▶ **YOUR TASK**:
Could you set down exactly the lines in the records below between the line holding "dve.wait_ge(exp_done, m)" and the line holding "## Change 1, to the kernel above", inclusive?

▶ **LISTED RECORDS**:

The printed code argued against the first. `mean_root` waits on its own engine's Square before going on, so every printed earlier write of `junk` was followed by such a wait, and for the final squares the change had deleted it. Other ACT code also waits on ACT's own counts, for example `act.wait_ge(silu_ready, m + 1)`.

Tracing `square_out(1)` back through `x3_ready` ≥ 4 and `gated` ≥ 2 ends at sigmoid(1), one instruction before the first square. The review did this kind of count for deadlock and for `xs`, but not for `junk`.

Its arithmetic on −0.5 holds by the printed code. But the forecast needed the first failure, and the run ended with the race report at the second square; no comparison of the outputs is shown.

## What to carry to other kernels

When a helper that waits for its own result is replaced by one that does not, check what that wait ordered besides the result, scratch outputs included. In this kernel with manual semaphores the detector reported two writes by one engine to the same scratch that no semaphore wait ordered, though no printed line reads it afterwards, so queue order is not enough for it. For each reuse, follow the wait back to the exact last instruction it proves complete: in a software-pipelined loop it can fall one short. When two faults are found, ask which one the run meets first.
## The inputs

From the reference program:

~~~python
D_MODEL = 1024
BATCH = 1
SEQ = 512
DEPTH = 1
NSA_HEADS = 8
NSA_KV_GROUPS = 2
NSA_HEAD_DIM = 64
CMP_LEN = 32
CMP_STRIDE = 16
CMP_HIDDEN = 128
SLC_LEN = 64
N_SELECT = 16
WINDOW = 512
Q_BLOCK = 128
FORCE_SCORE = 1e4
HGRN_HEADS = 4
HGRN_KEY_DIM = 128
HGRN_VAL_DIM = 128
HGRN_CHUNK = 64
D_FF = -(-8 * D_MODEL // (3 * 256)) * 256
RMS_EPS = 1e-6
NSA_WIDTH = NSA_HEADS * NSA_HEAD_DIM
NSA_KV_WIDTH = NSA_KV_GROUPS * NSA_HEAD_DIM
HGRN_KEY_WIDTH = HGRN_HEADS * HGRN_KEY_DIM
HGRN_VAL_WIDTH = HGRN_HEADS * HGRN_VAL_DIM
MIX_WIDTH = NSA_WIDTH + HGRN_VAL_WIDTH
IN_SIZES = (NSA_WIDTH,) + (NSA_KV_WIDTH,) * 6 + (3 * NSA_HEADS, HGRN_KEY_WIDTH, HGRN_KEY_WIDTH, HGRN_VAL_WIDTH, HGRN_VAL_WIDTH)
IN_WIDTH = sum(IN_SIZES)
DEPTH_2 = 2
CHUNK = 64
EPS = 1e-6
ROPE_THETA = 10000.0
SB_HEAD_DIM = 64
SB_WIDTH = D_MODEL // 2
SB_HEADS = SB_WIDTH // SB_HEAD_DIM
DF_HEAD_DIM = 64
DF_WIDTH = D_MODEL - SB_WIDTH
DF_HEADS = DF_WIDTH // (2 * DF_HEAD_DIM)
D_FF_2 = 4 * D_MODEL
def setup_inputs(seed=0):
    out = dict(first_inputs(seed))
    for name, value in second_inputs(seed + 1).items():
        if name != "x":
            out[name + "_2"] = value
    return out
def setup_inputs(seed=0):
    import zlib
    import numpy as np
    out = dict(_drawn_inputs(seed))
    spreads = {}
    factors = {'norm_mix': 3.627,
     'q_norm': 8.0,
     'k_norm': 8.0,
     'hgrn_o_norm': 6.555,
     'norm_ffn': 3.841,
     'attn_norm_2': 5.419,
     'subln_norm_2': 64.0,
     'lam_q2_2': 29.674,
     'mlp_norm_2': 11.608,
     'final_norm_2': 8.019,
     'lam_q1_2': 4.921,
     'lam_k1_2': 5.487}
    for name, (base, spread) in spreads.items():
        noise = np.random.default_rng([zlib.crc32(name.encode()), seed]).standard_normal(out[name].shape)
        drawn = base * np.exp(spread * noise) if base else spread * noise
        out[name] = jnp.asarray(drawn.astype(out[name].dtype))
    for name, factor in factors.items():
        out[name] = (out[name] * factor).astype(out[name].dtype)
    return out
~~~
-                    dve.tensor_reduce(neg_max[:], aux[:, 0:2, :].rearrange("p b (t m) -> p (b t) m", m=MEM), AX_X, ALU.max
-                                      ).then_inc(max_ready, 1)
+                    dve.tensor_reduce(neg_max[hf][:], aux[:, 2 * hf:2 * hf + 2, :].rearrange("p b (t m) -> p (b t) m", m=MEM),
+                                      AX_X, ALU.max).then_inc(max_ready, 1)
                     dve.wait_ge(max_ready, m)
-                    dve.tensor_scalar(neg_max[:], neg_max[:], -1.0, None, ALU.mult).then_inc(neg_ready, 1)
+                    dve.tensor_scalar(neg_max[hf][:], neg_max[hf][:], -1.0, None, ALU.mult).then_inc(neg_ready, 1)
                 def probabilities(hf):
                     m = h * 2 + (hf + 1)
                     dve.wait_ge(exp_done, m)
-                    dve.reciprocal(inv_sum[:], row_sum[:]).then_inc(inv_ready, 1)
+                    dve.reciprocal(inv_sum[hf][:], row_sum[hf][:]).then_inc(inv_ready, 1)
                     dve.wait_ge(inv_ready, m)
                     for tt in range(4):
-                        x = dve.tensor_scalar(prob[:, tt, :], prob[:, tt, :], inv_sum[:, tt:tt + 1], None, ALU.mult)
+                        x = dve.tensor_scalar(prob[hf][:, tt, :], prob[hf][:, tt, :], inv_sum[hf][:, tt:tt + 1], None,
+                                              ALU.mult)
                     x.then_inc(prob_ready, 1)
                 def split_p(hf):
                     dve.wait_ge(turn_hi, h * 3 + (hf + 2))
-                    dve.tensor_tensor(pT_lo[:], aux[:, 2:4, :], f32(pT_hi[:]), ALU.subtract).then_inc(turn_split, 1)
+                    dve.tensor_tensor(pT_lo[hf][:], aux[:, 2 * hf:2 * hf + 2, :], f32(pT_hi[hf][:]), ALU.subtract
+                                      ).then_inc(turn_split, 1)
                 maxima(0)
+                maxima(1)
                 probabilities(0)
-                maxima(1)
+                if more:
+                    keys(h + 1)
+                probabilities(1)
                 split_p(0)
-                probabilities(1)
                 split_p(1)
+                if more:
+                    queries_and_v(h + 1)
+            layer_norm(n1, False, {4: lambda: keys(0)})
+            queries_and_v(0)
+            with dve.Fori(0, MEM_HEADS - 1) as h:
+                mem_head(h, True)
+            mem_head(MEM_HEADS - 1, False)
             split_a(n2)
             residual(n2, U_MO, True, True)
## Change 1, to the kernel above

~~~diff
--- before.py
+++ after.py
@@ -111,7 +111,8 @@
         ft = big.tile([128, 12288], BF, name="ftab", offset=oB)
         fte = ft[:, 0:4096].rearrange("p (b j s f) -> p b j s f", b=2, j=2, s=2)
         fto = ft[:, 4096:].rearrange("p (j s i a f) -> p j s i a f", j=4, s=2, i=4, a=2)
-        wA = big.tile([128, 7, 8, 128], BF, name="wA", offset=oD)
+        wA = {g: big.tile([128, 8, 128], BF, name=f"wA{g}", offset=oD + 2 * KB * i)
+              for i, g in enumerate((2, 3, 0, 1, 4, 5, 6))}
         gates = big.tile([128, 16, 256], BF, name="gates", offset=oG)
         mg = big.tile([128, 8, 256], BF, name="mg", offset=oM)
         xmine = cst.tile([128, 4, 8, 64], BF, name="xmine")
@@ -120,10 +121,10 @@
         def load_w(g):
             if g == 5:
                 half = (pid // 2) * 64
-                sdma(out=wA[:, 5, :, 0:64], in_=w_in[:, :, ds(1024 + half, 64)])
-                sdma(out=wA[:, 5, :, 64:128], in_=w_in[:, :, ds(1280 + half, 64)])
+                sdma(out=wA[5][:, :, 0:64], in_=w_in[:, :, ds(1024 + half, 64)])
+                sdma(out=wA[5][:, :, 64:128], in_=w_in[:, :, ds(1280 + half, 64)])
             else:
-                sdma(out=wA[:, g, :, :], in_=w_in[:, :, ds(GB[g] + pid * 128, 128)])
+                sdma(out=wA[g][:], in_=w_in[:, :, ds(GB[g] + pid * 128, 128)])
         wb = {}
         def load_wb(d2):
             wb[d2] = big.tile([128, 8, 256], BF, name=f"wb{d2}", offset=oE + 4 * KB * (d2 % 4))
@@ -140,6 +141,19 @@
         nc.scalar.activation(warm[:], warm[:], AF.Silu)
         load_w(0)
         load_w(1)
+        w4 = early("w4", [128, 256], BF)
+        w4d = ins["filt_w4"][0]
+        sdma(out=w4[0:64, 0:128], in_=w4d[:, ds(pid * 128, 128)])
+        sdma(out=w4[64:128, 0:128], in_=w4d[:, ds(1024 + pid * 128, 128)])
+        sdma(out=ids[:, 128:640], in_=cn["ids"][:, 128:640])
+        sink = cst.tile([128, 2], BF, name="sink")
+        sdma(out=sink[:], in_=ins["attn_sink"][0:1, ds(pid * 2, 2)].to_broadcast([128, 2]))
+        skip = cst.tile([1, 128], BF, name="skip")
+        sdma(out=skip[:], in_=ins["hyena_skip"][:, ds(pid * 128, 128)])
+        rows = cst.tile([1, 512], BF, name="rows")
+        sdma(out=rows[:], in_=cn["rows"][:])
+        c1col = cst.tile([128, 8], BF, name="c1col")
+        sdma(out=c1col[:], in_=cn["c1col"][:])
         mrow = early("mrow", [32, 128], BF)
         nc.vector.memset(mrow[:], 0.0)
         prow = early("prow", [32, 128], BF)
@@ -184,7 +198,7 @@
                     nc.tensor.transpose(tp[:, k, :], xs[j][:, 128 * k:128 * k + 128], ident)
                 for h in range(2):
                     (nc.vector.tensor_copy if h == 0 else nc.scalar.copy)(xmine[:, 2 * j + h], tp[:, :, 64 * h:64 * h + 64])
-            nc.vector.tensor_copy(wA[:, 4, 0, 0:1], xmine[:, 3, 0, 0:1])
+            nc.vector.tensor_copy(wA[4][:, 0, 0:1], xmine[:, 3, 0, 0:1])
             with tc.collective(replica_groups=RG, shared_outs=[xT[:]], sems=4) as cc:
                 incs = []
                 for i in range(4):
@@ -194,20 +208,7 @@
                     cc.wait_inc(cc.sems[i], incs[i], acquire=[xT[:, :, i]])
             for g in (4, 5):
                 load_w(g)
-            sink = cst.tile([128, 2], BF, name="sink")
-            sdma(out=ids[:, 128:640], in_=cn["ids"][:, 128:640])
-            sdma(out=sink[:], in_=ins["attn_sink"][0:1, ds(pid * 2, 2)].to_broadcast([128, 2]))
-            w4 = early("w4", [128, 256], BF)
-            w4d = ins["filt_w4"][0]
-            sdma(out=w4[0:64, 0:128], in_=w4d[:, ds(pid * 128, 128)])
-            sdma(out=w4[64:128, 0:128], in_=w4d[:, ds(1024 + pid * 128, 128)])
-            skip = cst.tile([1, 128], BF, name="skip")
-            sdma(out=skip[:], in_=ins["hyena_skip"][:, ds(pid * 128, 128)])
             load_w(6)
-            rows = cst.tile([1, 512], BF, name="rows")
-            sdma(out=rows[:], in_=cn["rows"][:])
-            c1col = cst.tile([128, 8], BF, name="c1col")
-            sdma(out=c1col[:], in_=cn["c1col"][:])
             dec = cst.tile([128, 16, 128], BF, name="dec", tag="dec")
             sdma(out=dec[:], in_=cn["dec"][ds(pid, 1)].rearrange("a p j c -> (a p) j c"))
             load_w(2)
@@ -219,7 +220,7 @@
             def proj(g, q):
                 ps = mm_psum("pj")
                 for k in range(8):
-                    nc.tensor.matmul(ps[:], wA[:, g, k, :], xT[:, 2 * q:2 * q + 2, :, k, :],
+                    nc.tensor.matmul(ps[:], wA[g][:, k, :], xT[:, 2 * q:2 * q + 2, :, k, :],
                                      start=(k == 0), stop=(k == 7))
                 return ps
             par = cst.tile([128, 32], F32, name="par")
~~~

▶ **EXERCISE RESULT**:
                     dve.wait_ge(exp_done, m)
-                    dve.reciprocal(inv_sum[:], row_sum[:]).then_inc(inv_ready, 1)
+                    dve.reciprocal(inv_sum[hf][:], row_sum[hf][:]).then_inc(inv_ready, 1)
                     dve.wait_ge(inv_ready, m)
                     for tt in range(4):
-                        x = dve.tensor_scalar(prob[:, tt, :], prob[:, tt, :], inv_sum[:, tt:tt + 1], None, ALU.mult)
+                        x = dve.tensor_scalar(prob[hf][:, tt, :], prob[hf][:, tt, :], inv_sum[hf][:, tt:tt + 1], None,
+                                              ALU.mult)
                     x.then_inc(prob_ready, 1)
                 def split_p(hf):
                     dve.wait_ge(turn_hi, h * 3 + (hf + 2))
-                    dve.tensor_tensor(pT_lo[:], aux[:, 2:4, :], f32(pT_hi[:]), ALU.subtract).then_inc(turn_split, 1)
+                    dve.tensor_tensor(pT_lo[hf][:], aux[:, 2 * hf:2 * hf + 2, :], f32(pT_hi[hf][:]), ALU.subtract
+                                      ).then_inc(turn_split, 1)
                 maxima(0)
+                maxima(1)
                 probabilities(0)
-                maxima(1)
+                if more:
+                    keys(h + 1)
+                probabilities(1)
                 split_p(0)
-                probabilities(1)
                 split_p(1)
+                if more:
+                    queries_and_v(h + 1)
+            layer_norm(n1, False, {4: lambda: keys(0)})
+            queries_and_v(0)
+            with dve.Fori(0, MEM_HEADS - 1) as h:
+                mem_head(h, True)
+            mem_head(MEM_HEADS - 1, False)
             split_a(n2)
             residual(n2, U_MO, True, True)
## Change 1, to the kernel above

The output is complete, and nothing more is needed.